▶ _Try it_
For this exercise, output the line holding "nc.scalar.activation(h, x, AF.Copy)" and all subsequent lines of the entries below, unchanged, up to and including the last.

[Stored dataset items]

:::::

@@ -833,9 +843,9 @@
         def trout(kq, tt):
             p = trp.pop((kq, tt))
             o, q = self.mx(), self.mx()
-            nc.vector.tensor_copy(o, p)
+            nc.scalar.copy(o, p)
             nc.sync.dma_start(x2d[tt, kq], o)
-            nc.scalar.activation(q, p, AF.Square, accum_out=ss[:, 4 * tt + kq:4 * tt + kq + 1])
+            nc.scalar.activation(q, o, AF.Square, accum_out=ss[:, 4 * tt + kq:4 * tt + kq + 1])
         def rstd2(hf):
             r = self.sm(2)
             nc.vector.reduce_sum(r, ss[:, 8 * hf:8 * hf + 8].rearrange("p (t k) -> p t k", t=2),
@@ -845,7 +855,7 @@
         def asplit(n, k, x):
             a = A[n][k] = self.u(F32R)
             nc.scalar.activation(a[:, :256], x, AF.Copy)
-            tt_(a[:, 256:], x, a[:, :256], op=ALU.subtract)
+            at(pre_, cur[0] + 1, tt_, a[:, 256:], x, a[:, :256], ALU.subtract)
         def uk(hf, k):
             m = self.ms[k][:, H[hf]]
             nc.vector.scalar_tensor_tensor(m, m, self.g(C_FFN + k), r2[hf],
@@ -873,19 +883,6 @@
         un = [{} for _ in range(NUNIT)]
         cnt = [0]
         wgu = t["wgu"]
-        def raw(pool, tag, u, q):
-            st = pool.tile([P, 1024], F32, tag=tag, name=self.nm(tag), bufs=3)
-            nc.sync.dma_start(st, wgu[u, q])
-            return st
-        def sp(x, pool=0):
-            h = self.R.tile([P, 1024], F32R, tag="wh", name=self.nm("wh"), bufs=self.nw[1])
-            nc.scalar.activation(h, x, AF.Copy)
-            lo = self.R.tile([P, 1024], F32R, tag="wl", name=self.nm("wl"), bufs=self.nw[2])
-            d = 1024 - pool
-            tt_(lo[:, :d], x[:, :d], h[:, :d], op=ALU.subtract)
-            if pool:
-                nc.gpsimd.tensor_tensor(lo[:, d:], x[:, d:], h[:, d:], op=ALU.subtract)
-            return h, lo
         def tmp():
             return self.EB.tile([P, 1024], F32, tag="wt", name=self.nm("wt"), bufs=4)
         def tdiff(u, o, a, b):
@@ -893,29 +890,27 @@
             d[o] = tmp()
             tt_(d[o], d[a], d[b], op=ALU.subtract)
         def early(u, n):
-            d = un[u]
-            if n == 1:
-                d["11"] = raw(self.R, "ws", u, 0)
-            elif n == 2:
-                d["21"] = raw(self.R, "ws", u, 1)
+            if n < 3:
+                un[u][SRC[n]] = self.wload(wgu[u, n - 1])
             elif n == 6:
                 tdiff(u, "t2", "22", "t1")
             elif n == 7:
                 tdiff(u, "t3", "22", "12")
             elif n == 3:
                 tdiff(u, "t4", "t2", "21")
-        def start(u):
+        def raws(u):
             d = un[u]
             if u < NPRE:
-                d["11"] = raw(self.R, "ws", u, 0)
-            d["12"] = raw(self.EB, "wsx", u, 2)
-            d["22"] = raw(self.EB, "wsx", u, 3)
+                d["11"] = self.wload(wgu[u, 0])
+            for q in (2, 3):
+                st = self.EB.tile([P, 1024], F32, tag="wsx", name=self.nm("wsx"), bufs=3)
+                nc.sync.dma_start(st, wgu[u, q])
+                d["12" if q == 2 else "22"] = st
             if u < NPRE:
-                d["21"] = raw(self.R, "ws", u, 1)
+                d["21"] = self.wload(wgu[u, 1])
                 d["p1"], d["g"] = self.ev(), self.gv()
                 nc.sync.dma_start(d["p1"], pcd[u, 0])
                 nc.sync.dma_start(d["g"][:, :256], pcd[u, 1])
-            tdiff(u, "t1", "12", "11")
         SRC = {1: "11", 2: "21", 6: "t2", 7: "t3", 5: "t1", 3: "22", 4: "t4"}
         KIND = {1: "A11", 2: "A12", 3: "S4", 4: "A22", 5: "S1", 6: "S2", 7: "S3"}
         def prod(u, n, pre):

:::::

▶ _Answer box_
-            nc.scalar.activation(h, x, AF.Copy)
-            lo = self.R.tile([P, 1024], F32R, tag="wl", name=self.nm("wl"), bufs=self.nw[2])
-            d = 1024 - pool
-            tt_(lo[:, :d], x[:, :d], h[:, :d], op=ALU.subtract)
-            if pool:
-                nc.gpsimd.tensor_tensor(lo[:, d:], x[:, d:], h[:, d:], op=ALU.subtract)
-            return h, lo
         def tmp():
             return self.EB.tile([P, 1024], F32, tag="wt", name=self.nm("wt"), bufs=4)
         def tdiff(u, o, a, b):
@@ -893,29 +890,27 @@
             d[o] = tmp()
             tt_(d[o], d[a], d[b], op=ALU.subtract)
         def early(u, n):
-            d = un[u]
-            if n == 1:
-                d["11"] = raw(self.R, "ws", u, 0)
-            elif n == 2:
-                d["21"] = raw(self.R, "ws", u, 1)
+            if n < 3:
+                un[u][SRC[n]] = self.wload(wgu[u, n - 1])
             elif n == 6:
                 tdiff(u, "t2", "22", "t1")
             elif n == 7:
                 tdiff(u, "t3", "22", "12")
             elif n == 3:
                 tdiff(u, "t4", "t2", "21")
-        def start(u):
+        def raws(u):
             d = un[u]
             if u < NPRE:
-                d["11"] = raw(self.R, "ws", u, 0)
-            d["12"] = raw(self.EB, "wsx", u, 2)
-            d["22"] = raw(self.EB, "wsx", u, 3)
+                d["11"] = self.wload(wgu[u, 0])
+            for q in (2, 3):
+                st = self.EB.tile([P, 1024], F32, tag="wsx", name=self.nm("wsx"), bufs=3)
+                nc.sync.dma_start(st, wgu[u, q])
+                d["12" if q == 2 else "22"] = st
             if u < NPRE:
-                d["21"] = raw(self.R, "ws", u, 1)
+                d["21"] = self.wload(wgu[u, 1])
                 d["p1"], d["g"] = self.ev(), self.gv()
                 nc.sync.dma_start(d["p1"], pcd[u, 0])
                 nc.sync.dma_start(d["g"][:, :256], pcd[u, 1])
-            tdiff(u, "t1", "12", "11")
         SRC = {1: "11", 2: "21", 6: "t2", 7: "t3", 5: "t1", 3: "22", 4: "t4"}
         KIND = {1: "A11", 2: "A12", 3: "S4", 4: "A22", 5: "S1", 6: "S2", 7: "S3"}
         def prod(u, n, pre):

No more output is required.